§ WHAT TO WORK ON: Once every line holding "carry" in the listing below has been found, give their number and nothing more.

[MATERIAL FOR THIS TASK Boundary: Start]

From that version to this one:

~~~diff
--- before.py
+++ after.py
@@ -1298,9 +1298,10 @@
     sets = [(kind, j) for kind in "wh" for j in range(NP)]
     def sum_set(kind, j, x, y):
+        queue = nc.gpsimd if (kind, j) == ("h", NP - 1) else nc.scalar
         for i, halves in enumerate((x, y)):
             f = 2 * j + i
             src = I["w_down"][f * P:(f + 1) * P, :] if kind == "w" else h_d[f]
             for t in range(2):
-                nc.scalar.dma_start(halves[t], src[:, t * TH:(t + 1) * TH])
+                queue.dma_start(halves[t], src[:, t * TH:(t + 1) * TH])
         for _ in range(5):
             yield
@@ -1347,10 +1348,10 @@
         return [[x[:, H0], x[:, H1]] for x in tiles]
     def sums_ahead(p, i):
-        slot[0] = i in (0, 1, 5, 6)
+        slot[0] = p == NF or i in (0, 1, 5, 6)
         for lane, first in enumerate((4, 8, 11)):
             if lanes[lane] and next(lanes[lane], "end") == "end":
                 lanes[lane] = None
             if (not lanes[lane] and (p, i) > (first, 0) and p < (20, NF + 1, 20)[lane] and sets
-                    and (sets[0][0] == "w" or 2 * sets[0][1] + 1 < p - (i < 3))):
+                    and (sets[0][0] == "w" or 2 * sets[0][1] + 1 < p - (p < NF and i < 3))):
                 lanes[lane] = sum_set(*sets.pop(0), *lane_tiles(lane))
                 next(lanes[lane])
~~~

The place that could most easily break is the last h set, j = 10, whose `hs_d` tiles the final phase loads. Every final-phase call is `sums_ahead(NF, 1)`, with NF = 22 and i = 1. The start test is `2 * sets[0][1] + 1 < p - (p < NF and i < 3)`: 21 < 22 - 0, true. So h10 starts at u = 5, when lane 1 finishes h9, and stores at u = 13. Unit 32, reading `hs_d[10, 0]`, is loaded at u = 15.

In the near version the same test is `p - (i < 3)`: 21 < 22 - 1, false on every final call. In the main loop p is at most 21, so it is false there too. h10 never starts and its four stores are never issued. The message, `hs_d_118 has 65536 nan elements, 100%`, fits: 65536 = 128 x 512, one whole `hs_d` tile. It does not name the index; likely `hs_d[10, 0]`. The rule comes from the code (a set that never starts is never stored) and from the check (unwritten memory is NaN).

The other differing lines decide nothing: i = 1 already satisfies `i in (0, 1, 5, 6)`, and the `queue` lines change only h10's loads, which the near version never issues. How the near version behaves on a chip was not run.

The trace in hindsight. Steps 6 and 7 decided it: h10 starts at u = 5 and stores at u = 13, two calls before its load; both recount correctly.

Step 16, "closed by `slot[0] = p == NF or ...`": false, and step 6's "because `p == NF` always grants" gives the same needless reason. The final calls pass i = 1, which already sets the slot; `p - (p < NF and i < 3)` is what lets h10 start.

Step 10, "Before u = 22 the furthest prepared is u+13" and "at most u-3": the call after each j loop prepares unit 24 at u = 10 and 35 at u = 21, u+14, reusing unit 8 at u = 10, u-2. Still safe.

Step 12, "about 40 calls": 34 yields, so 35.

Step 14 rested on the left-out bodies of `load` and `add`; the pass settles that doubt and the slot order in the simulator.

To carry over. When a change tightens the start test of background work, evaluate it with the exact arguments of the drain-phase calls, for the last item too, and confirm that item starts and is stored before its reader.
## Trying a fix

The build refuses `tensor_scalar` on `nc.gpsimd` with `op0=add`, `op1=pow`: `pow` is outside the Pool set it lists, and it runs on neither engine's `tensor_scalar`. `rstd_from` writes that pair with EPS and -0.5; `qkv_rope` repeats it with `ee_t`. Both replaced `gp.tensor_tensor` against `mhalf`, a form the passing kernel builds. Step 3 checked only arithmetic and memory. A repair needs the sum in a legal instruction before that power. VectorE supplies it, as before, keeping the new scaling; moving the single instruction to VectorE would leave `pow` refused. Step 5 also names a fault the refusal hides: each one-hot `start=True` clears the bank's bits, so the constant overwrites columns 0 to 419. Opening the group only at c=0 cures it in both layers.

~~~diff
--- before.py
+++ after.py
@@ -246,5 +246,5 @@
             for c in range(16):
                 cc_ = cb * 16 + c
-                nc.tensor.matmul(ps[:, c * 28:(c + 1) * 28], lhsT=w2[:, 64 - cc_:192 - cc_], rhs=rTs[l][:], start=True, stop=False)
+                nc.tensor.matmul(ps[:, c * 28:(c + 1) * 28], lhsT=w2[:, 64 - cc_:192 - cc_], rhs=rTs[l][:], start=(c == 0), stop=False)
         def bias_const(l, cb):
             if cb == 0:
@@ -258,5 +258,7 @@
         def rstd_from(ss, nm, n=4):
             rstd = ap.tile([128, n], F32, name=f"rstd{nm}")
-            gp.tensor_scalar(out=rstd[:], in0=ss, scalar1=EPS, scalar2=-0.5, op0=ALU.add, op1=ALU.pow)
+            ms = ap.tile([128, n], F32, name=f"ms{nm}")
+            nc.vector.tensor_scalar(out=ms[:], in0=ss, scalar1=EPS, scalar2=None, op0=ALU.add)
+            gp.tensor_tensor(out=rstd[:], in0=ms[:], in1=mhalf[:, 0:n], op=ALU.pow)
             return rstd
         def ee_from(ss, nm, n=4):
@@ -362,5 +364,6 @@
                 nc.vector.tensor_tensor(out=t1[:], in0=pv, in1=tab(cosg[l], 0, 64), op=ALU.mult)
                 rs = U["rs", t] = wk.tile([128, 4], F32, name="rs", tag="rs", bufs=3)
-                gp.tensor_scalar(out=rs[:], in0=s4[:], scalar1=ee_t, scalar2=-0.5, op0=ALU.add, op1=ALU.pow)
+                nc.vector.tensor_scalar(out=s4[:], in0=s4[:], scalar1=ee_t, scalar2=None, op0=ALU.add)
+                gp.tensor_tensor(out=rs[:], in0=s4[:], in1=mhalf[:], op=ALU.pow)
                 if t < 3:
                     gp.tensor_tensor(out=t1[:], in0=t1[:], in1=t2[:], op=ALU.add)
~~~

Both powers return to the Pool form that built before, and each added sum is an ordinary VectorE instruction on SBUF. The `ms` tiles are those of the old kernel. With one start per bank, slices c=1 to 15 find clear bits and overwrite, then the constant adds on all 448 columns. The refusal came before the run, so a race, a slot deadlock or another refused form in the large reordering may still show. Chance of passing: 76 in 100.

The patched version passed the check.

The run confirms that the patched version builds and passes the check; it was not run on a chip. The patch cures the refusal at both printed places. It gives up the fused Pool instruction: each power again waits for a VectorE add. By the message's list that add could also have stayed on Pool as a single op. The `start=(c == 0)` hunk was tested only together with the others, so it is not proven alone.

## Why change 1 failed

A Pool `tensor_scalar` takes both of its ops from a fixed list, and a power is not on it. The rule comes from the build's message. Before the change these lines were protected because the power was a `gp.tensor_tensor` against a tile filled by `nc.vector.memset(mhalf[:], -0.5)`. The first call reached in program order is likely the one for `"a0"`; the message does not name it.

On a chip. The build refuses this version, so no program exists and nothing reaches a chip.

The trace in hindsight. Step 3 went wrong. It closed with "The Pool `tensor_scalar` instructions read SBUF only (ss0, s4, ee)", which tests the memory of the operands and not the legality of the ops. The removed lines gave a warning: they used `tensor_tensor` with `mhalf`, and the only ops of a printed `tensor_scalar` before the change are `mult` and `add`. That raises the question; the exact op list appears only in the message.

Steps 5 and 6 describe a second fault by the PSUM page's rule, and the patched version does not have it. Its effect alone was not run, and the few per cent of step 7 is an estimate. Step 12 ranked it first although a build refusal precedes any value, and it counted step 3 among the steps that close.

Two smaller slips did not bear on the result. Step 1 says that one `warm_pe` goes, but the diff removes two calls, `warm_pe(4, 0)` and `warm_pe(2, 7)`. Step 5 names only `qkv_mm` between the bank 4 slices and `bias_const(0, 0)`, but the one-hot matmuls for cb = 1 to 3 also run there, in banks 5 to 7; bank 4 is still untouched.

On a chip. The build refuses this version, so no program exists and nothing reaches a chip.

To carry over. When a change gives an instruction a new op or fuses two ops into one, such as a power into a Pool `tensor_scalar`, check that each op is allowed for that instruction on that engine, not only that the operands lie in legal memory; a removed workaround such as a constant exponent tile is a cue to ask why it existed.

[MATERIAL FOR THIS TASK Boundary: End]

§ RESULT BELOW: 2